> [What you will do]: Which lines run from the one containing "Core 0: SP is" to the end of the records? Write them out exactly, both ends included, and nothing else.

§

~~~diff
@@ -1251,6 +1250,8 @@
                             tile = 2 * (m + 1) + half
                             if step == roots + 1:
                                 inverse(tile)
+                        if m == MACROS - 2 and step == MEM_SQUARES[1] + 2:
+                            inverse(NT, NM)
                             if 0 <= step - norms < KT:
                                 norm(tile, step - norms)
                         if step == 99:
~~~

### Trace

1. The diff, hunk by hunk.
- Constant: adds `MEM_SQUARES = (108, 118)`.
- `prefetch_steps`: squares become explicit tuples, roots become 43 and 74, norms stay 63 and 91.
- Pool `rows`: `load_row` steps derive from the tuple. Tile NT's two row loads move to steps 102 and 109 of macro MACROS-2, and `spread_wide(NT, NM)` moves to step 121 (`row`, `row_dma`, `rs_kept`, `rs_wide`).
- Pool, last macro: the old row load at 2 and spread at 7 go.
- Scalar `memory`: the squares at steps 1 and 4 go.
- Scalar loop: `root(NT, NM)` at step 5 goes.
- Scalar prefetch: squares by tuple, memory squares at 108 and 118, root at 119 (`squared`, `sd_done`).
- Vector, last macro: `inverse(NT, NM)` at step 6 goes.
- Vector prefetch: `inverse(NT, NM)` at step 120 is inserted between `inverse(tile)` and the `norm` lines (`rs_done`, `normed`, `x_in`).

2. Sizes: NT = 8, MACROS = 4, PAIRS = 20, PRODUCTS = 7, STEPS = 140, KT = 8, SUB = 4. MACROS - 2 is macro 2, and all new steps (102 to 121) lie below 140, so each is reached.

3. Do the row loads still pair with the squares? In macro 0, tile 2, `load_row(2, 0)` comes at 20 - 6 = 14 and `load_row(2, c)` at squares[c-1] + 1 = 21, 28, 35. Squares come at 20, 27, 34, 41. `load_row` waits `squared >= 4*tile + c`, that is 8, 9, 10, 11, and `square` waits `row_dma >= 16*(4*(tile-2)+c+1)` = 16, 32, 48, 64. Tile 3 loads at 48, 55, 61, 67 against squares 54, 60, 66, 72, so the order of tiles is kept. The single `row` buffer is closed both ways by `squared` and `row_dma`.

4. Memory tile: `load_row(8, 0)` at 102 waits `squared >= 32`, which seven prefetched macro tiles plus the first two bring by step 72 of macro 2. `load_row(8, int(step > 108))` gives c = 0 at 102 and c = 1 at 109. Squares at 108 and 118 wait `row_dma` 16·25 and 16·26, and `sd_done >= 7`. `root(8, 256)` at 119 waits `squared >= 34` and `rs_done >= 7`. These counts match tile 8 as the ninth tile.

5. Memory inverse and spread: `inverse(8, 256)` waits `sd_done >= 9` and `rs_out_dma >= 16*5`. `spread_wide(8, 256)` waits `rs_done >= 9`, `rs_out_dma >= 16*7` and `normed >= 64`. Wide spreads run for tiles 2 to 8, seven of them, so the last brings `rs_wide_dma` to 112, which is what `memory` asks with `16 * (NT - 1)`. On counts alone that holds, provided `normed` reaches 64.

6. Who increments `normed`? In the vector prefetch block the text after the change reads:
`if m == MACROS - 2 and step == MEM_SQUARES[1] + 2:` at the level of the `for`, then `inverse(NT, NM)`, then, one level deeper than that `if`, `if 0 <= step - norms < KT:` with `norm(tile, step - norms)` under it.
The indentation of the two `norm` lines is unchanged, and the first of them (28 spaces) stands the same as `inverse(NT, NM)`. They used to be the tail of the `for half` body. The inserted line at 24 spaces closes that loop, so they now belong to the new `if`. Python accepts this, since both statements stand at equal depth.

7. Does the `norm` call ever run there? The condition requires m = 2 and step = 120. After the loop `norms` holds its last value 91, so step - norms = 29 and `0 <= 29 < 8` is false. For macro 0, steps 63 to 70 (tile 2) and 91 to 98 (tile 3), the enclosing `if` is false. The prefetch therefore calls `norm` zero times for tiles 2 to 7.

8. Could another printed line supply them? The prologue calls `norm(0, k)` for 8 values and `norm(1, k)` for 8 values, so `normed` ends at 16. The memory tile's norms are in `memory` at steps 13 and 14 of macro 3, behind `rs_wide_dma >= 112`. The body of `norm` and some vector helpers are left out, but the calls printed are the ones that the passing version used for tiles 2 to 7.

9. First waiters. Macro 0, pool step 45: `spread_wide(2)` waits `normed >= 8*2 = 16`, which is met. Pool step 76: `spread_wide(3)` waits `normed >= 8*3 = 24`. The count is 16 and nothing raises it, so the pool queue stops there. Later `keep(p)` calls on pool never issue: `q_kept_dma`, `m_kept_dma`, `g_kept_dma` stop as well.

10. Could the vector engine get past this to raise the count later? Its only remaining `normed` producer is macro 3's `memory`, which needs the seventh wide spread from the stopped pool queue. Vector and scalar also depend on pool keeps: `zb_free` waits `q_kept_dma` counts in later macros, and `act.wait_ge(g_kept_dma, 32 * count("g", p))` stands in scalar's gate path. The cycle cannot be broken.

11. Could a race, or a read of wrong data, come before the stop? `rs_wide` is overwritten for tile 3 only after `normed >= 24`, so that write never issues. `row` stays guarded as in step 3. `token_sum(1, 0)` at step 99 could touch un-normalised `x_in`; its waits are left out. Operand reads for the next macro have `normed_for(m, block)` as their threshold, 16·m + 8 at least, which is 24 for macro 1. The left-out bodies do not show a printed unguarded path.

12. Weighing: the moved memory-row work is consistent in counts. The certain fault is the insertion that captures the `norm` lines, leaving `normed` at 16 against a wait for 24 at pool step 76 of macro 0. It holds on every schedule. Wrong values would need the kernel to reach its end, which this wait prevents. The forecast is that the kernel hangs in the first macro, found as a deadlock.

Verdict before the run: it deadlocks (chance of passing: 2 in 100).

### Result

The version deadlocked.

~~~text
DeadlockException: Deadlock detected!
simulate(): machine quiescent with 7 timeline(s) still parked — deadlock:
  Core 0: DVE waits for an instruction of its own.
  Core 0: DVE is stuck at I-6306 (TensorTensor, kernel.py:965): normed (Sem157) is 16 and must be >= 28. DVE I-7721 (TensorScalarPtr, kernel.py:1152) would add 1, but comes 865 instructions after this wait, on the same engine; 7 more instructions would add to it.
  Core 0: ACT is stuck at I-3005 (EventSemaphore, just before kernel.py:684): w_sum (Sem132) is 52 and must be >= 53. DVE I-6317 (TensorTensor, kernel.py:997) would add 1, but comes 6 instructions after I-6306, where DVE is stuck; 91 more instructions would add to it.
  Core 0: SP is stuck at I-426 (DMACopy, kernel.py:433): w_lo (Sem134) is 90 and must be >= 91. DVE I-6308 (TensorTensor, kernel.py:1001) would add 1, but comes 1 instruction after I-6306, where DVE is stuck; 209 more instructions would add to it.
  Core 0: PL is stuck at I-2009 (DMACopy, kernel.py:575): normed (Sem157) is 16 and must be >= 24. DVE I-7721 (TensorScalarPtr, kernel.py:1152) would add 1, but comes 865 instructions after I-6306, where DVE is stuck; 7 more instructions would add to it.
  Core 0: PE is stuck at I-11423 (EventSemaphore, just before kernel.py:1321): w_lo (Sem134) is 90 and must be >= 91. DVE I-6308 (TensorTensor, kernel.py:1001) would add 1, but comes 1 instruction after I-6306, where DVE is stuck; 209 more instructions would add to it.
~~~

§

> [Solution to the problem]:
  Core 0: SP is stuck at I-426 (DMACopy, kernel.py:433): w_lo (Sem134) is 90 and must be >= 91. DVE I-6308 (TensorTensor, kernel.py:1001) would add 1, but comes 1 instruction after I-6306, where DVE is stuck; 209 more instructions would add to it.
  Core 0: PL is stuck at I-2009 (DMACopy, kernel.py:575): normed (Sem157) is 16 and must be >= 24. DVE I-7721 (TensorScalarPtr, kernel.py:1152) would add 1, but comes 865 instructions after I-6306, where DVE is stuck; 7 more instructions would add to it.
  Core 0: PE is stuck at I-11423 (EventSemaphore, just before kernel.py:1321): w_lo (Sem134) is 90 and must be >= 91. DVE I-6308 (TensorTensor, kernel.py:1001) would add 1, but comes 1 instruction after I-6306, where DVE is stuck; 209 more instructions would add to it.
~~~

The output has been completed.